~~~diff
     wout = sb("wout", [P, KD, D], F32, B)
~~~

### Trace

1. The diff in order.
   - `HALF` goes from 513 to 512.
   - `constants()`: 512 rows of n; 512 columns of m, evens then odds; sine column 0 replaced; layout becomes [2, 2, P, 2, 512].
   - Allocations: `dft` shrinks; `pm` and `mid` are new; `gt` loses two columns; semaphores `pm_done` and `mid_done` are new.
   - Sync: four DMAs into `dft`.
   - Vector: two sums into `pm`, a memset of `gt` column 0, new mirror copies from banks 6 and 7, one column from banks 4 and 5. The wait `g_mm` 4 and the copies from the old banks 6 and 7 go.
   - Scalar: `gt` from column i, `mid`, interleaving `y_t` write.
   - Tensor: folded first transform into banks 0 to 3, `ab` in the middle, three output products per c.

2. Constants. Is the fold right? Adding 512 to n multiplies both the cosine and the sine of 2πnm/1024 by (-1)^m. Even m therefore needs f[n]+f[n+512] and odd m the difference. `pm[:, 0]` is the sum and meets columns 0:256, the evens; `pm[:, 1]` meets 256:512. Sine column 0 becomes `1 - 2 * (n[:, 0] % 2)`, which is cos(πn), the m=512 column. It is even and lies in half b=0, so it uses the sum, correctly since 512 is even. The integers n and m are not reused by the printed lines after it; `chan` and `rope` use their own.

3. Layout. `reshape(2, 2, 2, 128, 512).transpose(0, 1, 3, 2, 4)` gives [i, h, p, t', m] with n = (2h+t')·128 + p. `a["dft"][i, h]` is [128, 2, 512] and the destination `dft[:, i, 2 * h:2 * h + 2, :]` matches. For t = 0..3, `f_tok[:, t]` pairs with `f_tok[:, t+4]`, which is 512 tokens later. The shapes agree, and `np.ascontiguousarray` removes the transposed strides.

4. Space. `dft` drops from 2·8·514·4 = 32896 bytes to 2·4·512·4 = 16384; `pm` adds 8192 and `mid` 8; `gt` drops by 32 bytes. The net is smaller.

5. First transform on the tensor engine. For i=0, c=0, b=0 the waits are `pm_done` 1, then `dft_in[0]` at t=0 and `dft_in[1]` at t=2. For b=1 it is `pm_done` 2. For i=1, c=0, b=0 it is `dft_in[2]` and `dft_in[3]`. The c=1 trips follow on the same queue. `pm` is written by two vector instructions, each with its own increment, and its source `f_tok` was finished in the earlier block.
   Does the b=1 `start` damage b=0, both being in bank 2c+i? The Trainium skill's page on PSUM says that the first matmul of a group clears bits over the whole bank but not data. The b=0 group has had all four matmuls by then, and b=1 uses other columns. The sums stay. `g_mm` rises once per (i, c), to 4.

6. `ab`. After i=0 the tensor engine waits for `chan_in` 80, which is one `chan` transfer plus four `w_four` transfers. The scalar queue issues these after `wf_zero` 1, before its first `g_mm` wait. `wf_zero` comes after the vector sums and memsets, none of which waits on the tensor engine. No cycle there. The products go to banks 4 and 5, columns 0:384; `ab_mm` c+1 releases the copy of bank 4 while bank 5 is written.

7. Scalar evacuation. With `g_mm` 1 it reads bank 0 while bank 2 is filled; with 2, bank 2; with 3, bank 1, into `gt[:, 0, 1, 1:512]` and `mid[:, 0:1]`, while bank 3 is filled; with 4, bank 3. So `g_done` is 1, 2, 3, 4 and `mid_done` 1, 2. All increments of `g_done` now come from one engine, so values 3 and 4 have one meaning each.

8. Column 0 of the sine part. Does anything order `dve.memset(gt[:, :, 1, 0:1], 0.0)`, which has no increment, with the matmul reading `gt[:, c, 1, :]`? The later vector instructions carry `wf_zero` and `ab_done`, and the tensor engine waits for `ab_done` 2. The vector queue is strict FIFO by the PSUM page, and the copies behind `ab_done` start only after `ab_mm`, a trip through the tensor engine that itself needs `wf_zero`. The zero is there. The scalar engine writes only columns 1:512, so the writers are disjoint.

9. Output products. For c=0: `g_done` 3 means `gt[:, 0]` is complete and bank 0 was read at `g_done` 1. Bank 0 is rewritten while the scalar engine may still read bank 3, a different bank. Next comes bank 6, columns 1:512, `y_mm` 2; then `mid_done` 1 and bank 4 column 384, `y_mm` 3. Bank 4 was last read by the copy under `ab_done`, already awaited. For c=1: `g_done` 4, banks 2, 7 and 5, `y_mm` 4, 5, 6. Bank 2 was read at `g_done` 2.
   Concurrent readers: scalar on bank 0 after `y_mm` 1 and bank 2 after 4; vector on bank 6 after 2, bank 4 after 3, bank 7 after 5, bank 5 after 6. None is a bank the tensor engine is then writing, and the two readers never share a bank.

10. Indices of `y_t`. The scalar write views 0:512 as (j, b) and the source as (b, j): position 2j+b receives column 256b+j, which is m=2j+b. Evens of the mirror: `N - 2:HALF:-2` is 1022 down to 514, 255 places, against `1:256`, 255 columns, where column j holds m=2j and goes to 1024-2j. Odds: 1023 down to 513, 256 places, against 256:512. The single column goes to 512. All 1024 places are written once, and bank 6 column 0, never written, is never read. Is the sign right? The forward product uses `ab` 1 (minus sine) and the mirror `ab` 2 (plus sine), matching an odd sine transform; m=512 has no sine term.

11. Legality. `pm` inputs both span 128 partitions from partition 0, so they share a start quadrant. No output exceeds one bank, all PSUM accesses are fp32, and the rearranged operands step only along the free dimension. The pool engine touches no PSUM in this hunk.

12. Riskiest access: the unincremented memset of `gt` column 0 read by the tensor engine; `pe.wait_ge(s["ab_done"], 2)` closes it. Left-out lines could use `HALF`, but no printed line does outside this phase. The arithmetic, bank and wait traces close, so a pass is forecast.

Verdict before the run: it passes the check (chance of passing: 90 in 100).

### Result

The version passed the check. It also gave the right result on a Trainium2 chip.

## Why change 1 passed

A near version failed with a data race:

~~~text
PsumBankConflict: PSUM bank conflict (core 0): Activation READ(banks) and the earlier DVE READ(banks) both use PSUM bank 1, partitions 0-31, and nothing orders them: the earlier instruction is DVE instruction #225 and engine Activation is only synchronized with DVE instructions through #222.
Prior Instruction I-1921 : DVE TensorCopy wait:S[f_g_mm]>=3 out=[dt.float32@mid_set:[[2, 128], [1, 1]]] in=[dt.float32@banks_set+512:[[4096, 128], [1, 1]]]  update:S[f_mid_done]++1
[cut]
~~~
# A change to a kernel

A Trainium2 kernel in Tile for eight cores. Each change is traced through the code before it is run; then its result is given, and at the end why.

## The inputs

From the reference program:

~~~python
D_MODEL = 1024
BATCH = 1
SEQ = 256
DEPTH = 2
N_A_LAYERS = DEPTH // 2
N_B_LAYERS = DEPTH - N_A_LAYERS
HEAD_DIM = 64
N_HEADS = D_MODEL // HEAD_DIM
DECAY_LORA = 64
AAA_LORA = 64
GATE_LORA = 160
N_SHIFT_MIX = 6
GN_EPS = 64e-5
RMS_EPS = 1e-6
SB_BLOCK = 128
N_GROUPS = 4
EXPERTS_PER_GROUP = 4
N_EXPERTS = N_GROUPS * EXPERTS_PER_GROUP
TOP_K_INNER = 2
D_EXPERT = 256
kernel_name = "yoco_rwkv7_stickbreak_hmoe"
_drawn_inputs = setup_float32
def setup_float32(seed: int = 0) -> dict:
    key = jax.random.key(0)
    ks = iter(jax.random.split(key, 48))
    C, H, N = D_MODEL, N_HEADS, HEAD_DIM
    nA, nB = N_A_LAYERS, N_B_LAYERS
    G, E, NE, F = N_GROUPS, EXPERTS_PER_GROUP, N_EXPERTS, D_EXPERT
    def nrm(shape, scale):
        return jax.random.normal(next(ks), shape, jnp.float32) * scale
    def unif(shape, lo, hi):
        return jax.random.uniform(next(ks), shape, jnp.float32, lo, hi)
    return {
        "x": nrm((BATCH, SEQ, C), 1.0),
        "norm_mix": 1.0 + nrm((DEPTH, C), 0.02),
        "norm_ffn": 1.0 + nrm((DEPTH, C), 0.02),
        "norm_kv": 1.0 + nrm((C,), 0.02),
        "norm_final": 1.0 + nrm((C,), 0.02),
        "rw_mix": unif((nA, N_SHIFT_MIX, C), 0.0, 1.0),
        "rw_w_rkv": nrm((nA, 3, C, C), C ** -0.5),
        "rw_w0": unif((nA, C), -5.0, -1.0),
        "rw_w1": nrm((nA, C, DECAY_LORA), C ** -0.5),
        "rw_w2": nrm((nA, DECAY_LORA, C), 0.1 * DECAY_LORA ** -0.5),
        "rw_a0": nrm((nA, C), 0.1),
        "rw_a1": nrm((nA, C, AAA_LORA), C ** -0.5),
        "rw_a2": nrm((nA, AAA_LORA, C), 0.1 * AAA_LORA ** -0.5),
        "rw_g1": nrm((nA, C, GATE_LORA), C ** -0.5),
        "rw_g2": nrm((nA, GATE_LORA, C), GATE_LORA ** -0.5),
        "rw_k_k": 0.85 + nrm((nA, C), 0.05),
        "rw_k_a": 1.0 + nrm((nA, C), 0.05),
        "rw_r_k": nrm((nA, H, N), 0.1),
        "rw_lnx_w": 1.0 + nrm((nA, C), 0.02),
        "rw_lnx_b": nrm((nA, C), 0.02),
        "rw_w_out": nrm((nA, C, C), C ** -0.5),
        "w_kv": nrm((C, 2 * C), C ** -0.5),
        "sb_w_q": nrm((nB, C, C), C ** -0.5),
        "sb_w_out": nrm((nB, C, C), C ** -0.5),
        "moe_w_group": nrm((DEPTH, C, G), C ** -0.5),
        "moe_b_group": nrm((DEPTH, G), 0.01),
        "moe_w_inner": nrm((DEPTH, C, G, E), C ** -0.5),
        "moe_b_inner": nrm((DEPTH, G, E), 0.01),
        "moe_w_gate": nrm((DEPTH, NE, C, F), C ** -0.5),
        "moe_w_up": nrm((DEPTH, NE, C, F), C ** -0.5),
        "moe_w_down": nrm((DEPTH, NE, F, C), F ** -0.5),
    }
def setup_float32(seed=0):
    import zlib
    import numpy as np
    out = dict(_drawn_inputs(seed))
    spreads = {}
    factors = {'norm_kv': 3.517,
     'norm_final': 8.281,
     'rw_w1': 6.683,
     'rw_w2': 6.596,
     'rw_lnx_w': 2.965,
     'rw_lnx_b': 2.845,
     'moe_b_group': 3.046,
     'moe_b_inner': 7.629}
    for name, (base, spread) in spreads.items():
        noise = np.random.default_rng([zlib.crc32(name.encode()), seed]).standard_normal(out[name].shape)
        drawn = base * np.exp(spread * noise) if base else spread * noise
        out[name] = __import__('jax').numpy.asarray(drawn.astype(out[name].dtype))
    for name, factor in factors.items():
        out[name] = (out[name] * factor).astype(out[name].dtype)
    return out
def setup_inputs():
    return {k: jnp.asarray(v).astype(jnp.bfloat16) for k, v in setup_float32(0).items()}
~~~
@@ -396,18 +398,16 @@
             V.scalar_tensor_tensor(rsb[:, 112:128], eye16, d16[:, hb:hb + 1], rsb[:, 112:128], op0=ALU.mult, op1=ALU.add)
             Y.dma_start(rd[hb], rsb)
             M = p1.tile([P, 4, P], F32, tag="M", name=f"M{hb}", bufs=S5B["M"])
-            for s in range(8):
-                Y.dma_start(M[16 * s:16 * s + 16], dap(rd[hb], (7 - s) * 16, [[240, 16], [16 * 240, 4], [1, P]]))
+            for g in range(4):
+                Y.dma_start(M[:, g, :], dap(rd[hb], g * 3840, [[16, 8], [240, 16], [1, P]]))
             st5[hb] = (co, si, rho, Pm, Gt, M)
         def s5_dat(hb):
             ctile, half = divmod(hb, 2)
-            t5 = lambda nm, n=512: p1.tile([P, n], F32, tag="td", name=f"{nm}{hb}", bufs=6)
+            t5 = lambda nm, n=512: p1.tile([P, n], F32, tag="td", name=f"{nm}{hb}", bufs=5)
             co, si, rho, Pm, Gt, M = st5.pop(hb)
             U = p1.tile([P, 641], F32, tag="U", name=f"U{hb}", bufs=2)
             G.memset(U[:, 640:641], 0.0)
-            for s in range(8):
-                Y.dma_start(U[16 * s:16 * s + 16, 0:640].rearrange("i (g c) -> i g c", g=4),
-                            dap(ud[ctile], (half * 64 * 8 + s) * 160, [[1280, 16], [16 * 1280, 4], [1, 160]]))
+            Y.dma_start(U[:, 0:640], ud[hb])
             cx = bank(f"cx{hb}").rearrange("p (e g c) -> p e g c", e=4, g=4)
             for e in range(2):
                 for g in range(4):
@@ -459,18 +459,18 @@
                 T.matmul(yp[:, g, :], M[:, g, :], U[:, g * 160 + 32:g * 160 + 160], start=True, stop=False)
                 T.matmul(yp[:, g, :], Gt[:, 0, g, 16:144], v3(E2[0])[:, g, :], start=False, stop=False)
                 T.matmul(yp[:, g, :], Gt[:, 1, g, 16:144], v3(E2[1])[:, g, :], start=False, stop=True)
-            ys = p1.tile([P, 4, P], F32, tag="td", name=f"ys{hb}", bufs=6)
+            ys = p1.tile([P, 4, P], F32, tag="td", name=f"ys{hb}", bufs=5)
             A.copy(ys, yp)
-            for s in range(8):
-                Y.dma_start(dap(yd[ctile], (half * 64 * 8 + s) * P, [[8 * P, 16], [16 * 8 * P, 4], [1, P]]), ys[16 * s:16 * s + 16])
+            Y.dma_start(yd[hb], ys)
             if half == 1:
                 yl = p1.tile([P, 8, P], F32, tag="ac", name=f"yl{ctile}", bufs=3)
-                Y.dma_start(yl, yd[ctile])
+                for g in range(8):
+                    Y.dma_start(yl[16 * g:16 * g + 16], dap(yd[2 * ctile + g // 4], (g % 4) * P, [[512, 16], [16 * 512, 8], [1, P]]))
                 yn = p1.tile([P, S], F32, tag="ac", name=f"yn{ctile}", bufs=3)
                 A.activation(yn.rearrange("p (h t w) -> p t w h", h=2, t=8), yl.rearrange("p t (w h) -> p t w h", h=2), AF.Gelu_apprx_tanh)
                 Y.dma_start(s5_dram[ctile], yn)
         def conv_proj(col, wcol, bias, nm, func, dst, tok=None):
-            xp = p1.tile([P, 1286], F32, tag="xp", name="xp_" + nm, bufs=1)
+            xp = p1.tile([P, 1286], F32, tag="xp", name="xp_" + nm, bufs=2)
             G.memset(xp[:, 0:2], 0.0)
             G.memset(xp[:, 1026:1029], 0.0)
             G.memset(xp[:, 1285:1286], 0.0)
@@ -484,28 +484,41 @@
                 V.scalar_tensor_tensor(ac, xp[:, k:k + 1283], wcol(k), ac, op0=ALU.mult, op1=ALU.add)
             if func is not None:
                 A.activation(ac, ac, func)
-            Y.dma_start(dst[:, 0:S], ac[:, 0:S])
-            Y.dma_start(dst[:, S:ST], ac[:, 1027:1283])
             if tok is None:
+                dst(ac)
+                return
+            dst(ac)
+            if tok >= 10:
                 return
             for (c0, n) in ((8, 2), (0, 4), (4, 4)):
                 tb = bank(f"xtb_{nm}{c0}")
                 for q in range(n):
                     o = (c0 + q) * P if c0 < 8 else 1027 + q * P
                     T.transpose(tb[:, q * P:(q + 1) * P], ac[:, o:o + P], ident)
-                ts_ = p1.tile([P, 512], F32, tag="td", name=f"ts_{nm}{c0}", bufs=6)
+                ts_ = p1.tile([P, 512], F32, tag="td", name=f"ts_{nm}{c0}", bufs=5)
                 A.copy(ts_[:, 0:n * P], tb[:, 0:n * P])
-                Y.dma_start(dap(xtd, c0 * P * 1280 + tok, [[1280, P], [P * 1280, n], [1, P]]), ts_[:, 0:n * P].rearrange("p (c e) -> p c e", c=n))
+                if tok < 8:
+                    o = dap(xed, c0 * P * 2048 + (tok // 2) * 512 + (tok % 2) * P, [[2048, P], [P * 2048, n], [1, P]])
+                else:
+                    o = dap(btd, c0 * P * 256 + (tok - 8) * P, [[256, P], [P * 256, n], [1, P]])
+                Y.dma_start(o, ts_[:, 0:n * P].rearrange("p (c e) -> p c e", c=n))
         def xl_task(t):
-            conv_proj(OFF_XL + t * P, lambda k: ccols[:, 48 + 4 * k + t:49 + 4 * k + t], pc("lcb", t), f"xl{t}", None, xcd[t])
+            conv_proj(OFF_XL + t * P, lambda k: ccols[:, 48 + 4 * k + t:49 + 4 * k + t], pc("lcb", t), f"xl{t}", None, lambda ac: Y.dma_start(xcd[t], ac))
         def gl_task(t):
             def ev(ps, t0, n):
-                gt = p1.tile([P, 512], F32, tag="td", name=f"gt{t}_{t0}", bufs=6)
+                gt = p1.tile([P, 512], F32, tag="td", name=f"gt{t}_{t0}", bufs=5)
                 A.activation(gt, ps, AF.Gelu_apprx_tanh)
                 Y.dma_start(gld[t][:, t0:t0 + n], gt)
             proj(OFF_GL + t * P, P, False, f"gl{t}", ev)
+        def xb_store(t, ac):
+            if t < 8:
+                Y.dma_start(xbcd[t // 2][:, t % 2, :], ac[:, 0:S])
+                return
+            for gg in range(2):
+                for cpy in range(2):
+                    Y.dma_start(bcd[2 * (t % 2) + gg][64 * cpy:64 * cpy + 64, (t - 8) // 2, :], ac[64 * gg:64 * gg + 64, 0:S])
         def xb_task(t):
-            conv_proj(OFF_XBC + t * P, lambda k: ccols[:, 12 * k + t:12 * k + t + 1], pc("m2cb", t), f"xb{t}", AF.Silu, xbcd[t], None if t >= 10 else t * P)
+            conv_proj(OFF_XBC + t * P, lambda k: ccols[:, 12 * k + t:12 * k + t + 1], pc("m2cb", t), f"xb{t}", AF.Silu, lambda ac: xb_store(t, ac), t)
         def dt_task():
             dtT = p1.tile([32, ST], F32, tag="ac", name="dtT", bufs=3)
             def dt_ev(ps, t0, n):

---*---

# [Your goal]
Take the entries above and return only the lines from the one with "1. The diff in order." to the one with "loses two columns;", both included, unchanged.

# [Exercise solution]
1. The diff in order.
   - `HALF` goes from 513 to 512.
   - `constants()`: 512 rows of n; 512 columns of m, evens then odds; sine column 0 replaced; layout becomes [2, 2, P, 2, 512].
   - Allocations: `dft` shrinks; `pm` and `mid` are new; `gt` loses two columns; semaphores `pm_done` and `mid_done` are new.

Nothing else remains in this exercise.